WHAT YOU SHOULD DO:
Would you please copy each line below that includes the string "entry"?

MATERIAL PROVIDED:
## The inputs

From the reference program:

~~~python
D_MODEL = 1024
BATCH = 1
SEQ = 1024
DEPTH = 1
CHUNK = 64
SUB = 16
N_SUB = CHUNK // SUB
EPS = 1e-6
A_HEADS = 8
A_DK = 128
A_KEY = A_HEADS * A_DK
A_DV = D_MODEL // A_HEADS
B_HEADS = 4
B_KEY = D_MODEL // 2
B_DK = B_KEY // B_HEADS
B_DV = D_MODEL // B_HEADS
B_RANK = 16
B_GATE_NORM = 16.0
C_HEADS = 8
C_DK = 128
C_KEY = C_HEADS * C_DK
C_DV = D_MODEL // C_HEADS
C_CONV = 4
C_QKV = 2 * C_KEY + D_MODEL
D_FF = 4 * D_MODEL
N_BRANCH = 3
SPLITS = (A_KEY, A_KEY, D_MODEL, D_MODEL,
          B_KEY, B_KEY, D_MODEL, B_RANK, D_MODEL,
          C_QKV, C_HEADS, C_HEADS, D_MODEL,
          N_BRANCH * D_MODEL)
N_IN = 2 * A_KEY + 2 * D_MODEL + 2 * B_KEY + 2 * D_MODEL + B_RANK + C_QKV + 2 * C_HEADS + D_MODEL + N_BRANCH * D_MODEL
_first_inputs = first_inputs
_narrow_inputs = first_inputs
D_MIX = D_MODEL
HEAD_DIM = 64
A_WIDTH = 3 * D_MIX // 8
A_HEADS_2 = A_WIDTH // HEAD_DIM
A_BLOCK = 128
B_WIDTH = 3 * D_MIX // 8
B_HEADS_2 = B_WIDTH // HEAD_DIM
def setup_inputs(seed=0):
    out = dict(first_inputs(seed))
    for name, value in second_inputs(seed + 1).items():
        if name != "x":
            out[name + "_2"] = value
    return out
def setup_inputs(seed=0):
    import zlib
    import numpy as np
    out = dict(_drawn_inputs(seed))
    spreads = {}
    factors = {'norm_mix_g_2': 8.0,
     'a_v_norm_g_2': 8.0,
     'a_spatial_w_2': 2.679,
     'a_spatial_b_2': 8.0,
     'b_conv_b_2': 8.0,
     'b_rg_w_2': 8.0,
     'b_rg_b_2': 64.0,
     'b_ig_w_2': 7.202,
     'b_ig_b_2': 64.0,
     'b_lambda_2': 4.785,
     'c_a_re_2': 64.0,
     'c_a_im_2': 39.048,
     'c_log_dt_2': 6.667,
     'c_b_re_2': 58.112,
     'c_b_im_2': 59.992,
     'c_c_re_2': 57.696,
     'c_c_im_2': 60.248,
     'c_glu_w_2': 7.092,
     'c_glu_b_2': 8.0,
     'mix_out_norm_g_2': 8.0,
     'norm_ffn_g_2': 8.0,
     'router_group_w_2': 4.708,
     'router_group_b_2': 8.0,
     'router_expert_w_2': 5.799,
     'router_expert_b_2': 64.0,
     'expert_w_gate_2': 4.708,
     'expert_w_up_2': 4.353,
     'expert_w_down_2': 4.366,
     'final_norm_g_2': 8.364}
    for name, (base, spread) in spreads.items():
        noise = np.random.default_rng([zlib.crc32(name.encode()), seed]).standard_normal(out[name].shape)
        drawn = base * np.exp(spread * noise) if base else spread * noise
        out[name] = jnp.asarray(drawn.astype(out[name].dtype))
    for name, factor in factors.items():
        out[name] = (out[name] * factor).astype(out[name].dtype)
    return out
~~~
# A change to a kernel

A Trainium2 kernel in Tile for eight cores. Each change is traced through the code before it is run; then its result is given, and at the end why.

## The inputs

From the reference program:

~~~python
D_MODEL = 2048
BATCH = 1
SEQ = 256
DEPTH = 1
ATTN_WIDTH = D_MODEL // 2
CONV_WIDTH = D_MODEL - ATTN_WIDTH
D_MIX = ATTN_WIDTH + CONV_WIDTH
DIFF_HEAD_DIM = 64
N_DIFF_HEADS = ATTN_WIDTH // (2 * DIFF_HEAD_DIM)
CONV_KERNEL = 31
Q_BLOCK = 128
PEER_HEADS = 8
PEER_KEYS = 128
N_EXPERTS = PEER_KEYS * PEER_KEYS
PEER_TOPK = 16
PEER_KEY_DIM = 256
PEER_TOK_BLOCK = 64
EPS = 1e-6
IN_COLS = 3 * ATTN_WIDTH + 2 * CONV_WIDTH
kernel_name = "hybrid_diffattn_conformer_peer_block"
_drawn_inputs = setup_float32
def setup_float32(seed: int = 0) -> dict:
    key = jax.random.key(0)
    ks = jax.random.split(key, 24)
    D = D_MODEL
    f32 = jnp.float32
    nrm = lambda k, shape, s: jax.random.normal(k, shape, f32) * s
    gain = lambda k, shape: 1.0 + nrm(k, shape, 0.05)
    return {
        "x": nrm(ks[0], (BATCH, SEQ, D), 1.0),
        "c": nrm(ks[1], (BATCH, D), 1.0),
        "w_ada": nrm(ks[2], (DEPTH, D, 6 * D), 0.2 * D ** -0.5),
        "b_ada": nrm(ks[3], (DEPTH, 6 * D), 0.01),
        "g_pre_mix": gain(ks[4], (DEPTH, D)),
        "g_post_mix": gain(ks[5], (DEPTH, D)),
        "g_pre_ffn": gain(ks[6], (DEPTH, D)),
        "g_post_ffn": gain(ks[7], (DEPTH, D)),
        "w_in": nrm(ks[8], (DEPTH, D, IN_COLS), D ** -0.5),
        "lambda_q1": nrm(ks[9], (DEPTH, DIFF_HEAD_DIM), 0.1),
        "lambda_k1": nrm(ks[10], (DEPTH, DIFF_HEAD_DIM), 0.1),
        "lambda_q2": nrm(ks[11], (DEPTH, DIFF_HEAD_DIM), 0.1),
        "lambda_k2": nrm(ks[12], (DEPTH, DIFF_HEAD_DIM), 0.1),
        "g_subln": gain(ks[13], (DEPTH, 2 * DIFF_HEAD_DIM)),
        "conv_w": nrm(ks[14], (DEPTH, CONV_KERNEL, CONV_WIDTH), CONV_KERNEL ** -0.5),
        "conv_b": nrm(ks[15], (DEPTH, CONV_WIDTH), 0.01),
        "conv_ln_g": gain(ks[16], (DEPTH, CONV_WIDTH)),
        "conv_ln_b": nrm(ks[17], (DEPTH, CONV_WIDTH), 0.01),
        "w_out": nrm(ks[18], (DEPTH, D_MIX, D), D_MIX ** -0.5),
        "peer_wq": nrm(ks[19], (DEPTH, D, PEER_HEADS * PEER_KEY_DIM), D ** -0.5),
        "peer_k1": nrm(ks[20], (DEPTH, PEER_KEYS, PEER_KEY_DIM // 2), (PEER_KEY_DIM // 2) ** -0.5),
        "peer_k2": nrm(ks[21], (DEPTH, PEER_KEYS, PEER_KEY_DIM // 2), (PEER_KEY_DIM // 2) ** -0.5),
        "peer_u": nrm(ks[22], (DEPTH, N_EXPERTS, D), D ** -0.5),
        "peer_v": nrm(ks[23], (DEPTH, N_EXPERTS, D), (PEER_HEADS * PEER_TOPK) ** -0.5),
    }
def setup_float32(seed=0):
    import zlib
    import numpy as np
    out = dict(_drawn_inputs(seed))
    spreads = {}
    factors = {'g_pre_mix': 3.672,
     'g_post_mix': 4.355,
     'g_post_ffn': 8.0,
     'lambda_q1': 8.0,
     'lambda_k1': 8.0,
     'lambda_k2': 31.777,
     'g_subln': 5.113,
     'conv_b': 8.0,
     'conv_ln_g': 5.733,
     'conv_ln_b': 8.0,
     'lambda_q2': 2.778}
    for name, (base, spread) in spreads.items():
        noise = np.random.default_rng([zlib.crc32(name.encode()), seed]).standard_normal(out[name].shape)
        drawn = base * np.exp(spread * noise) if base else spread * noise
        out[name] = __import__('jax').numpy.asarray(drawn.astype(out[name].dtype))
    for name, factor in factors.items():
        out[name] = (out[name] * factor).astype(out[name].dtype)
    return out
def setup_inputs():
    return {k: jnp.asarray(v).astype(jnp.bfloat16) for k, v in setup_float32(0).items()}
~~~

---

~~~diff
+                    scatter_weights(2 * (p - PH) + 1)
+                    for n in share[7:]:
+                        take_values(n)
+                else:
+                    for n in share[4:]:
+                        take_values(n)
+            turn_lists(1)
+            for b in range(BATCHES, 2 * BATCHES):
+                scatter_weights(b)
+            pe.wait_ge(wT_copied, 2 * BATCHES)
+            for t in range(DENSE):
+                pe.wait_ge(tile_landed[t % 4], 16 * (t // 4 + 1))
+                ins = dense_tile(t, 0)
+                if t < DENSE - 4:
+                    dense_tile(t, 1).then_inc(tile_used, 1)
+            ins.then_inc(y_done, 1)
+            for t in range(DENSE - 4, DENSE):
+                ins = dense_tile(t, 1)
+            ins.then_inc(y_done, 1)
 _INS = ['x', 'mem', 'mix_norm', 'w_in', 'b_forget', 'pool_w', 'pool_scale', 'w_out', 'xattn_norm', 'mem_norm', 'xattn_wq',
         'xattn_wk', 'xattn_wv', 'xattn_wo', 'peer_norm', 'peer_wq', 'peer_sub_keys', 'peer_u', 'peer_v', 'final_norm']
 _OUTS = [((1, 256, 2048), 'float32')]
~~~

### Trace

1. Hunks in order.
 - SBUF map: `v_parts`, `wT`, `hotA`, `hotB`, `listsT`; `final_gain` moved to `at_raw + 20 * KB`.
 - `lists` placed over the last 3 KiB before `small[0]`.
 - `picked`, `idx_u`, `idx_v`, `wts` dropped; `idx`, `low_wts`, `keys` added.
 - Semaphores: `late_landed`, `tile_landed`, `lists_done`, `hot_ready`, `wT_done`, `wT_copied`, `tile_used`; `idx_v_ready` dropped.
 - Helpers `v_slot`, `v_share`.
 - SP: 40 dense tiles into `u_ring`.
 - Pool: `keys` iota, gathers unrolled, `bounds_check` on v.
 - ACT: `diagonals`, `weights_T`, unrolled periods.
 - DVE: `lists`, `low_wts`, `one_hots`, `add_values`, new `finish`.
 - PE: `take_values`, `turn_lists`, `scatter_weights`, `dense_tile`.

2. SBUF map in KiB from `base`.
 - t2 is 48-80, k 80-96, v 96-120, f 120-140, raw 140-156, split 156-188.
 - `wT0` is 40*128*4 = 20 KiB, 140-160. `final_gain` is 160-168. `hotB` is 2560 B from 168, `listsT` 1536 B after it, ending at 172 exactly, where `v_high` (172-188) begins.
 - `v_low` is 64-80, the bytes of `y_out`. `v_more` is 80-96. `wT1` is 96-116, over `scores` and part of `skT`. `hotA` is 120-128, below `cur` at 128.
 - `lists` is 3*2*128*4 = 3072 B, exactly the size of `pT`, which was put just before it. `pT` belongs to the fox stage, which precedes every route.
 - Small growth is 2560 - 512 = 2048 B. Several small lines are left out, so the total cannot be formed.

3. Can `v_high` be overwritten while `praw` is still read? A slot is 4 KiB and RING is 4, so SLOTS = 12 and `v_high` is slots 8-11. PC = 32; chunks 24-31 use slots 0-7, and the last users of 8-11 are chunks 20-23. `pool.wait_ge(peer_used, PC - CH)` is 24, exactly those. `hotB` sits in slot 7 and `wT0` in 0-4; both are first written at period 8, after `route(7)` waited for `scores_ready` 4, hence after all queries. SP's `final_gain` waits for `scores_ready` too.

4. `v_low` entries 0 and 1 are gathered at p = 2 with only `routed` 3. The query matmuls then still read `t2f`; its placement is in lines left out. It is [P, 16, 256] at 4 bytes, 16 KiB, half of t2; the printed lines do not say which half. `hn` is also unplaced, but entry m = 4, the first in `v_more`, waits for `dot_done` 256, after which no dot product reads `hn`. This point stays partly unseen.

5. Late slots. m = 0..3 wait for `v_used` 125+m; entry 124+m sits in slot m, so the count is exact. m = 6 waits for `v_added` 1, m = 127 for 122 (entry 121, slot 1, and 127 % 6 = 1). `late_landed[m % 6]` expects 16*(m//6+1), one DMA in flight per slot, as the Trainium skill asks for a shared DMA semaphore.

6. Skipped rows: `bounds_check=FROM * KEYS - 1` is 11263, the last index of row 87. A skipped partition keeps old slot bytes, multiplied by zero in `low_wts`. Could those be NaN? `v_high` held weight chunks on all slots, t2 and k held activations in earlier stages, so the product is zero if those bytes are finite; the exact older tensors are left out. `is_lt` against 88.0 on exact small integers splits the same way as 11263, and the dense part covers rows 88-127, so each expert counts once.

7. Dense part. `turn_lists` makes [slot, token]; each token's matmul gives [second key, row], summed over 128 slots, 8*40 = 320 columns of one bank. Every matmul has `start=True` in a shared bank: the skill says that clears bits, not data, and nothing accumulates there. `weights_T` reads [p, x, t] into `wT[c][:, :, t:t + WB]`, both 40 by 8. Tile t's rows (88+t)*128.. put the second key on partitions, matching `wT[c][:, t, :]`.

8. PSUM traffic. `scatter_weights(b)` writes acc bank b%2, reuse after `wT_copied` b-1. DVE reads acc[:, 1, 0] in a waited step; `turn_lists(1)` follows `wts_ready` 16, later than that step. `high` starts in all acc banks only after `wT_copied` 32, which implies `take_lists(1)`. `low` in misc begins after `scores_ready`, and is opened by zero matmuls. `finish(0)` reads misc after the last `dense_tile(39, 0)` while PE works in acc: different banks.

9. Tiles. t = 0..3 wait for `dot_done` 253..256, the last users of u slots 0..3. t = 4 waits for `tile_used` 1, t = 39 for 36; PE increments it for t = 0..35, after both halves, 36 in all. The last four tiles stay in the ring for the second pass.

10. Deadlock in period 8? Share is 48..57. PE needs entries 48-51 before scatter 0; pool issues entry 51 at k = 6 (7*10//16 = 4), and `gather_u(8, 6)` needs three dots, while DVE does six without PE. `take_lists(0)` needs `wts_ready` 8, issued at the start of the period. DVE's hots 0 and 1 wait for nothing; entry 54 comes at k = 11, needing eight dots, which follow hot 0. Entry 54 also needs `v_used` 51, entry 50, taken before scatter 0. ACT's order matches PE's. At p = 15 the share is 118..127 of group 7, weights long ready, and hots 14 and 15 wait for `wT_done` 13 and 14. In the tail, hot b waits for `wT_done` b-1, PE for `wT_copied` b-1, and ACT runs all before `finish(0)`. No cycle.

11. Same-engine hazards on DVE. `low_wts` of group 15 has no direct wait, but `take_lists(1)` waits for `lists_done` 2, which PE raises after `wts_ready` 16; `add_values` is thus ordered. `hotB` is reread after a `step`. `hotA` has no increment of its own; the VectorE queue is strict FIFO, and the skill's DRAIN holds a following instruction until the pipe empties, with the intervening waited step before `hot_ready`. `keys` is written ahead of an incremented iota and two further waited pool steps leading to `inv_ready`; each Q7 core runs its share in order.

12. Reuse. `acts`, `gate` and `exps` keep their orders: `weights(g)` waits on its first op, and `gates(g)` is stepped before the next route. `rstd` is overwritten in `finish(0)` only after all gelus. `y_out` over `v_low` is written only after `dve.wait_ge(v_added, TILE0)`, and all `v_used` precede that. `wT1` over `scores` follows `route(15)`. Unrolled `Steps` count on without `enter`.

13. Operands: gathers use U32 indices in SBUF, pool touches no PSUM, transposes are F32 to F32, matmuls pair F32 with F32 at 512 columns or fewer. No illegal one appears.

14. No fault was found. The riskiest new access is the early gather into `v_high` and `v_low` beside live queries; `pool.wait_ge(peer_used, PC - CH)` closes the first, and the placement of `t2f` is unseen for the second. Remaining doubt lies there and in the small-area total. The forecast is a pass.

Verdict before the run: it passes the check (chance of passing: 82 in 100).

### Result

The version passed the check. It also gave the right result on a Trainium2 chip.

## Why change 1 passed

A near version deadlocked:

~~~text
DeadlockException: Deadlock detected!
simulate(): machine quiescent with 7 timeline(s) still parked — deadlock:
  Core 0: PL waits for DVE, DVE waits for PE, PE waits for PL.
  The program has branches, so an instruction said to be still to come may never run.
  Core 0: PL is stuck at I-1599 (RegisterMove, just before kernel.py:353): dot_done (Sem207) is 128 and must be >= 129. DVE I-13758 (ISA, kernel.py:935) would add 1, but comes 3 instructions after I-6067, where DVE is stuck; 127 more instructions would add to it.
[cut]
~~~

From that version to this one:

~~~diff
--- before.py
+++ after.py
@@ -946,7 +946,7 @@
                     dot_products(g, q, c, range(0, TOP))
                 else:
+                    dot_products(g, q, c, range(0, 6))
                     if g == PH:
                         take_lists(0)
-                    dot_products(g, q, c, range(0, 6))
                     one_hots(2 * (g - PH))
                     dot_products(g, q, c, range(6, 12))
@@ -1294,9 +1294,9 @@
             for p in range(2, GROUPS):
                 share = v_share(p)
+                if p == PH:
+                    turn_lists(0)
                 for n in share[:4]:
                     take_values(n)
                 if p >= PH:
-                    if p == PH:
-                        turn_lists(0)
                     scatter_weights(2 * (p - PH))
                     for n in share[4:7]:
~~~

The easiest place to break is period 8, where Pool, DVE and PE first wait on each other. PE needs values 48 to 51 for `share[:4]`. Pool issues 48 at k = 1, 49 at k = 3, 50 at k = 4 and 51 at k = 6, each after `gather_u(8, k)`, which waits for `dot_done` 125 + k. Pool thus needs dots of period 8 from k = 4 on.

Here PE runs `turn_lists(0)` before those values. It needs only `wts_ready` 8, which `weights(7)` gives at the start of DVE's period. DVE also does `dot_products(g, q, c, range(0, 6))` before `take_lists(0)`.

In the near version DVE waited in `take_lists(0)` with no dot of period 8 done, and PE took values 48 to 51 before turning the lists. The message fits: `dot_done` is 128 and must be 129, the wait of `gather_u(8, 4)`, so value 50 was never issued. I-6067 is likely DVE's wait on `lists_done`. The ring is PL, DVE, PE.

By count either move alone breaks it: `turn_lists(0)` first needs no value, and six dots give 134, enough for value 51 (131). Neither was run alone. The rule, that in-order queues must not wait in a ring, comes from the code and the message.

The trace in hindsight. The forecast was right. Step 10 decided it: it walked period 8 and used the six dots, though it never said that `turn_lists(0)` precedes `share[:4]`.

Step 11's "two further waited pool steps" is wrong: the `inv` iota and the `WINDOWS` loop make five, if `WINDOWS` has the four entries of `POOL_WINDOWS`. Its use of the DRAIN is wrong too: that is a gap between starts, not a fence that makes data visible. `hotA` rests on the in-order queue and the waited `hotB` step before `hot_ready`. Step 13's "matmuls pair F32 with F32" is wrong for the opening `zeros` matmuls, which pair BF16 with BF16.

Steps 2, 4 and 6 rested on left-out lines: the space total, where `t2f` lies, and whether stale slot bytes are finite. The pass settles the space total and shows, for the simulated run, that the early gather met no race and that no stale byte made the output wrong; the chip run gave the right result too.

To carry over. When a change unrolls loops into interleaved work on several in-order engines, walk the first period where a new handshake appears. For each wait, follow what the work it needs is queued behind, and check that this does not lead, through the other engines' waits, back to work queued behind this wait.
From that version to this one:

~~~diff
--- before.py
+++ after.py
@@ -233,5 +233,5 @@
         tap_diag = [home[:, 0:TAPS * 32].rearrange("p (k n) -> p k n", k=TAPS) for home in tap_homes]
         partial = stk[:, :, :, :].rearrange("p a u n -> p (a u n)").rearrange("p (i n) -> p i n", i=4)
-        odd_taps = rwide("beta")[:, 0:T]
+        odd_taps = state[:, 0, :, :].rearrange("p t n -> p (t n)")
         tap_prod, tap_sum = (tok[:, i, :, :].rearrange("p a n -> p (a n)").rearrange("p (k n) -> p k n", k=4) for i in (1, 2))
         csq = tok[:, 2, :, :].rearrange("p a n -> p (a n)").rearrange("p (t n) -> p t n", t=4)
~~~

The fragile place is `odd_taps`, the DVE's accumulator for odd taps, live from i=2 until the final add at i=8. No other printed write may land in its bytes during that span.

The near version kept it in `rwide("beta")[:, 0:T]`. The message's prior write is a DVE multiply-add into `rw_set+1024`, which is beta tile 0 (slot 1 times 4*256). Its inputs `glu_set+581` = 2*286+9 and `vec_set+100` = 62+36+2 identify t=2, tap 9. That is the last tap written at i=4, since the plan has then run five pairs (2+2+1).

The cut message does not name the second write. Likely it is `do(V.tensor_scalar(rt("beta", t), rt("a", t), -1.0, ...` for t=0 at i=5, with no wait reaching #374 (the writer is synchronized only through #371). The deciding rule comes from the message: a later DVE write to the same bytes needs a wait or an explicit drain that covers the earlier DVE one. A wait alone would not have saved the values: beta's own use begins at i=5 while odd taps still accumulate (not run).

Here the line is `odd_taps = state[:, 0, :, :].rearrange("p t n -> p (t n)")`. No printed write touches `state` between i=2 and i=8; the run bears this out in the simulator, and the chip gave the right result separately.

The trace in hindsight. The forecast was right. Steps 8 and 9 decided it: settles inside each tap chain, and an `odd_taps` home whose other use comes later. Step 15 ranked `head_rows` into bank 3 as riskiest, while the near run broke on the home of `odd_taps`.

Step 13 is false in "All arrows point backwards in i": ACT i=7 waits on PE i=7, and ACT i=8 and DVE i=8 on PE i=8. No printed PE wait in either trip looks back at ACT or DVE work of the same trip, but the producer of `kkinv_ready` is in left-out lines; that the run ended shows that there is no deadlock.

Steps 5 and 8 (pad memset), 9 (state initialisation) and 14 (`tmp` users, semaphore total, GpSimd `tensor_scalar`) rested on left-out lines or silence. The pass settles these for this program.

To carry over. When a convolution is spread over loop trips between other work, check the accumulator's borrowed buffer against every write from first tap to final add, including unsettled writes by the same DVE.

EXERCISE ANSWER:
4. `v_low` entries 0 and 1 are gathered at p = 2 with only `routed` 3. The query matmuls then still read `t2f`; its placement is in lines left out. It is [P, 16, 256] at 4 bytes, 16 KiB, half of t2; the printed lines do not say which half. `hn` is also unplaced, but entry m = 4, the first in `v_more`, waits for `dot_done` 256, after which no dot product reads `hn`. This point stays partly unseen.
5. Late slots. m = 0..3 wait for `v_used` 125+m; entry 124+m sits in slot m, so the count is exact. m = 6 waits for `v_added` 1, m = 127 for 122 (entry 121, slot 1, and 127 % 6 = 1). `late_landed[m % 6]` expects 16*(m//6+1), one DMA in flight per slot, as the Trainium skill asks for a shared DMA semaphore.
10. Deadlock in period 8? Share is 48..57. PE needs entries 48-51 before scatter 0; pool issues entry 51 at k = 6 (7*10//16 = 4), and `gather_u(8, 6)` needs three dots, while DVE does six without PE. `take_lists(0)` needs `wts_ready` 8, issued at the start of the period. DVE's hots 0 and 1 wait for nothing; entry 54 comes at k = 11, needing eight dots, which follow hot 0. Entry 54 also needs `v_used` 51, entry 50, taken before scatter 0. ACT's order matches PE's. At p = 15 the share is 118..127 of group 7, weights long ready, and hots 14 and 15 wait for `wT_done` 13 and 14. In the tail, hot b waits for `wT_done` b-1, PE for `wT_copied` b-1, and ACT runs all before `finish(0)`. No cycle.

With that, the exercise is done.